(Record set begins)
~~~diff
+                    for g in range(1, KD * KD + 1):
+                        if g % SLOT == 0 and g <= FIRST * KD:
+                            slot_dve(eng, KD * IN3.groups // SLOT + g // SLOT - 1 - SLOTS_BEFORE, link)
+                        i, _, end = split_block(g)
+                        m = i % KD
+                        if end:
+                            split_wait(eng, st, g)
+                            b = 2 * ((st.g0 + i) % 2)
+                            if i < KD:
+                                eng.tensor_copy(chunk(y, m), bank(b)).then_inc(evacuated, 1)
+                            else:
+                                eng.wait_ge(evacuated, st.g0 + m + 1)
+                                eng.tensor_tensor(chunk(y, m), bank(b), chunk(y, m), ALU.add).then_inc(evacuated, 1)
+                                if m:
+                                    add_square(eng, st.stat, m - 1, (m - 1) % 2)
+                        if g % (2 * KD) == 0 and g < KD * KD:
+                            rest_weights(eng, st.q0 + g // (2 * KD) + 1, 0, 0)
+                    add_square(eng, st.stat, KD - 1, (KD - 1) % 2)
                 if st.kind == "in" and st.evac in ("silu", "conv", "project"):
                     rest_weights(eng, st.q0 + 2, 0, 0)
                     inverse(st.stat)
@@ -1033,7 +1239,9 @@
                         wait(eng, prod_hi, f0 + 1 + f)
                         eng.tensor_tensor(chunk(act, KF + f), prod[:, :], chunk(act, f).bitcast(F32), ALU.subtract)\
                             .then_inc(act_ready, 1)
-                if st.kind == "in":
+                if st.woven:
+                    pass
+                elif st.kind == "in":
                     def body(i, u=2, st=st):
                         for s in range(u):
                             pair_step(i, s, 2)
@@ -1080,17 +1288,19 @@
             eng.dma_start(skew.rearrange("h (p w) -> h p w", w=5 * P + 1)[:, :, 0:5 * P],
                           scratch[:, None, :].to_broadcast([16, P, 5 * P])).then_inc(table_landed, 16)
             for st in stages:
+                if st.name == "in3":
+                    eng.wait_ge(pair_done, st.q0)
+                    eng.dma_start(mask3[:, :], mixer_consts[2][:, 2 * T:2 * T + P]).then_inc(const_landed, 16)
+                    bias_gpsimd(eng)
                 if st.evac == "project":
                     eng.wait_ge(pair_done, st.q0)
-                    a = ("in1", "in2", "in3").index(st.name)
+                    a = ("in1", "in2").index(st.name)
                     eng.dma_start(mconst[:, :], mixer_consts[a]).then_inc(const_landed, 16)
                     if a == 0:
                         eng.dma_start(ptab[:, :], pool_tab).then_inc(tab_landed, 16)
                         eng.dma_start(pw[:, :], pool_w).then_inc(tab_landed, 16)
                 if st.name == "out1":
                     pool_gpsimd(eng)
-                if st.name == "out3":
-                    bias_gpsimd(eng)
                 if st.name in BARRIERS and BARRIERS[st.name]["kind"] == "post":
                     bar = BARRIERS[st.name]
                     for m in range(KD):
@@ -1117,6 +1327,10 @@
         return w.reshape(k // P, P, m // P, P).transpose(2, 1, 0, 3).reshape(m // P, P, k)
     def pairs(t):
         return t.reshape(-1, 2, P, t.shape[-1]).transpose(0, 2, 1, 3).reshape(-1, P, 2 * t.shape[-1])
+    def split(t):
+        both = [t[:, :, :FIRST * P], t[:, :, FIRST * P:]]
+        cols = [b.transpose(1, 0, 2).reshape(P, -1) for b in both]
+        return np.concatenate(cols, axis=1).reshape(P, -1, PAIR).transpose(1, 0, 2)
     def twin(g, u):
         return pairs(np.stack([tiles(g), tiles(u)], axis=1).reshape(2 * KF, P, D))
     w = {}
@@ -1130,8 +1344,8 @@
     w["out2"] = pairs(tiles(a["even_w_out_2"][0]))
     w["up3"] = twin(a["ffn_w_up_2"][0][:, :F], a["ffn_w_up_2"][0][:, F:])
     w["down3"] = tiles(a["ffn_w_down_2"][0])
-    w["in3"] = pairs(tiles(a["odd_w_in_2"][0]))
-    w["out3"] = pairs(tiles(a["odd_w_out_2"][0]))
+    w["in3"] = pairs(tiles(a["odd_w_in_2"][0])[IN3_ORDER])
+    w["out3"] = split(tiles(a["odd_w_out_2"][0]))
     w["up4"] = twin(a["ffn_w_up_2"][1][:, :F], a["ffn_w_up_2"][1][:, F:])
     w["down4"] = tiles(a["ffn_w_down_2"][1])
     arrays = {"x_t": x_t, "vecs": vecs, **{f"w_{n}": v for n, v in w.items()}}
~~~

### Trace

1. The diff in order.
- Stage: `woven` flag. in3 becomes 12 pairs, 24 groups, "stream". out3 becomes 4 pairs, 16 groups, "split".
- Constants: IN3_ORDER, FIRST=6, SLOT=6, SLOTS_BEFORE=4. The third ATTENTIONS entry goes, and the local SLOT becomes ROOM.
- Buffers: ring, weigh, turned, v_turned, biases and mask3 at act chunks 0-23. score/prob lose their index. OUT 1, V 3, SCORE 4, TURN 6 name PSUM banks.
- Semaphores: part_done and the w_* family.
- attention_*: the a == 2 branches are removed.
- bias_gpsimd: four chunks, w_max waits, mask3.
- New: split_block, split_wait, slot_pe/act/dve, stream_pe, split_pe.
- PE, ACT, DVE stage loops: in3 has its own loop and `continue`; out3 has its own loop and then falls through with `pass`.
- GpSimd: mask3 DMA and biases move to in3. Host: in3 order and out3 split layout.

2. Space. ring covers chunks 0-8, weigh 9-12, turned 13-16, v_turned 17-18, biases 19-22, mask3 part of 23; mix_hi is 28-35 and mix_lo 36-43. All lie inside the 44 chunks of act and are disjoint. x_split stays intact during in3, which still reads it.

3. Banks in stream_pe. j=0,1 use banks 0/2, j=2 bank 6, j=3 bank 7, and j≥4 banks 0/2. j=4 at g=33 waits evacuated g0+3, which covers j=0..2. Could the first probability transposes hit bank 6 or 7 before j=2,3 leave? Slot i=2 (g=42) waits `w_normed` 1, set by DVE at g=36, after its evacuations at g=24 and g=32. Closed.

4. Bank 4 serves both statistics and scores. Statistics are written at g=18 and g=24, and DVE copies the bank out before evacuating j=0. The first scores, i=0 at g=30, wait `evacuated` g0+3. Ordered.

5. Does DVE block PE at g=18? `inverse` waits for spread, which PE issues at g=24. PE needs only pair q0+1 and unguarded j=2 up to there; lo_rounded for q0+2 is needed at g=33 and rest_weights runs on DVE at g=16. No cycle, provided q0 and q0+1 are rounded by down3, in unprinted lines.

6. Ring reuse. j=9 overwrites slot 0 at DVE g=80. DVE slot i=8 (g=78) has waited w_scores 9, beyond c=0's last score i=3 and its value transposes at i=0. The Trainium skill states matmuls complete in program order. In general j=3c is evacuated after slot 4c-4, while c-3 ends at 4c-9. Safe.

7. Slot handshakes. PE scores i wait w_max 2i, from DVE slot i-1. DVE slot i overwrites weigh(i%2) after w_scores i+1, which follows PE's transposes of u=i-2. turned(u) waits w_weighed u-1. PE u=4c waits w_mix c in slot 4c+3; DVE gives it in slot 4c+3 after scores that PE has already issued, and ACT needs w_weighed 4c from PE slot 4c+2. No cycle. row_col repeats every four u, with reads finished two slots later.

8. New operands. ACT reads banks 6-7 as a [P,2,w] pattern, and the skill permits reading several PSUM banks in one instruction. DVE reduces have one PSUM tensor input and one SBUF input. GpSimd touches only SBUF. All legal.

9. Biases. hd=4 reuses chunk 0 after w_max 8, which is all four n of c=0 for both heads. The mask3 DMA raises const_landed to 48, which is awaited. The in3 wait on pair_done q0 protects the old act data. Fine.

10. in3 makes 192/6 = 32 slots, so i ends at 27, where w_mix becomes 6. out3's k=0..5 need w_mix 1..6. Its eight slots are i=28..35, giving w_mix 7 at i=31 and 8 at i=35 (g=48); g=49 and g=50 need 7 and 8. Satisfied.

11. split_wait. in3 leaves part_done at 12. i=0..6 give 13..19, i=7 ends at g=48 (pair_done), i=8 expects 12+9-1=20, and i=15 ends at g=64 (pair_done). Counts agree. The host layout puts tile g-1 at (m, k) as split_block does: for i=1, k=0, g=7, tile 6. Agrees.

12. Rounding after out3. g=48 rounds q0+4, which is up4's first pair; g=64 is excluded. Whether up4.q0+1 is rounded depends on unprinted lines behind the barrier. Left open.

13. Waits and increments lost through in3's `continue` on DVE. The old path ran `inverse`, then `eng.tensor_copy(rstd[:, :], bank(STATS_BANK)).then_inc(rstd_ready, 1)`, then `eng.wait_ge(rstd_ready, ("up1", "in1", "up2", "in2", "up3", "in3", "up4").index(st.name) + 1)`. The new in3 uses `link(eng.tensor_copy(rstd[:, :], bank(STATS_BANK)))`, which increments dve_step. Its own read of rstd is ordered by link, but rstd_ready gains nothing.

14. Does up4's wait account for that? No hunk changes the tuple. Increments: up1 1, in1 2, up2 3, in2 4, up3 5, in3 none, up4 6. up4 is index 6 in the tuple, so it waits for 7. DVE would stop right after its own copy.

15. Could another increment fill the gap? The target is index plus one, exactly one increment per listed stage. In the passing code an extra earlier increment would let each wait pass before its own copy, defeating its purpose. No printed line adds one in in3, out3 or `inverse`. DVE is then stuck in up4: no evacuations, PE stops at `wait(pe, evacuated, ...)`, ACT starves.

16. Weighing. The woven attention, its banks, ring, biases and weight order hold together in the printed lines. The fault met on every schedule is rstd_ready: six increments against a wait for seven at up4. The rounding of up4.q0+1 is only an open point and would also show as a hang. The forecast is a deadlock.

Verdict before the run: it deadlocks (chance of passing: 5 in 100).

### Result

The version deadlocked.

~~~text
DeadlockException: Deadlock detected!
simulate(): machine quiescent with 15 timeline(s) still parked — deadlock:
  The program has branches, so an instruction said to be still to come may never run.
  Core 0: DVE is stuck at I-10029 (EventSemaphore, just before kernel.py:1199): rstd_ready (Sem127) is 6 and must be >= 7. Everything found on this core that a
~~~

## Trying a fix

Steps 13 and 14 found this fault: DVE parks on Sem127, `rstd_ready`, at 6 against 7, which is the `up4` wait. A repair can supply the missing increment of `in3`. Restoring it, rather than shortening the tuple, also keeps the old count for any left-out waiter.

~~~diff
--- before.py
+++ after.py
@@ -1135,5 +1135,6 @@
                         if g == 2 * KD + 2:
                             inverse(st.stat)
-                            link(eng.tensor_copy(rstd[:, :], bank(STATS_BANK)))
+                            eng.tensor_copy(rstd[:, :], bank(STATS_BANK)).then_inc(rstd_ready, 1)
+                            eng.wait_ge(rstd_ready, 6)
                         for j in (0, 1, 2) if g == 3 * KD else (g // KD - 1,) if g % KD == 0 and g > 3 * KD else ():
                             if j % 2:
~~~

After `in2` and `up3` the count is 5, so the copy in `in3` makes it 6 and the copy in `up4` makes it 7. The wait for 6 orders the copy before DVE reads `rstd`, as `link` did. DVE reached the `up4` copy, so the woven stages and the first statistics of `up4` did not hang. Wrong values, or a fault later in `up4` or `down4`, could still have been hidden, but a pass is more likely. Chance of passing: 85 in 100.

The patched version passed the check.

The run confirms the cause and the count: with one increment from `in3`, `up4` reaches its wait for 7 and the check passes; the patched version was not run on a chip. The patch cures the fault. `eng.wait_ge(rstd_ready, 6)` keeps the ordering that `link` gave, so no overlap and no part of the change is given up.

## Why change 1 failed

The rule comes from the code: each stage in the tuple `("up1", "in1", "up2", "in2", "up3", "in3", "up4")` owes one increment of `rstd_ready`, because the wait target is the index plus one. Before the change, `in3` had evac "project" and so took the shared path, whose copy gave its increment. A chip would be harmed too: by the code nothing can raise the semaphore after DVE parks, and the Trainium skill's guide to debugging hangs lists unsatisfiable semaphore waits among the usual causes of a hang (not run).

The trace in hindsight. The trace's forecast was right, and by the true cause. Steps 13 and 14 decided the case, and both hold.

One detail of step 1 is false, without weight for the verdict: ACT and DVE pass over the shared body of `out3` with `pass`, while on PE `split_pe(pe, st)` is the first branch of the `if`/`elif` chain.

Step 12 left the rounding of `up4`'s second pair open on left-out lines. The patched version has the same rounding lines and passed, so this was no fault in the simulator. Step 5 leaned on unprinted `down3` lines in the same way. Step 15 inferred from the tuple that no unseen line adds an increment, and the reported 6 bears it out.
(Record set ends)
Using the material above, filter for lines holding "branches" and copy each one.

** Expected answer **
- attention_*: the a == 2 branches are removed.
  The program has branches, so an instruction said to be still to come may never run.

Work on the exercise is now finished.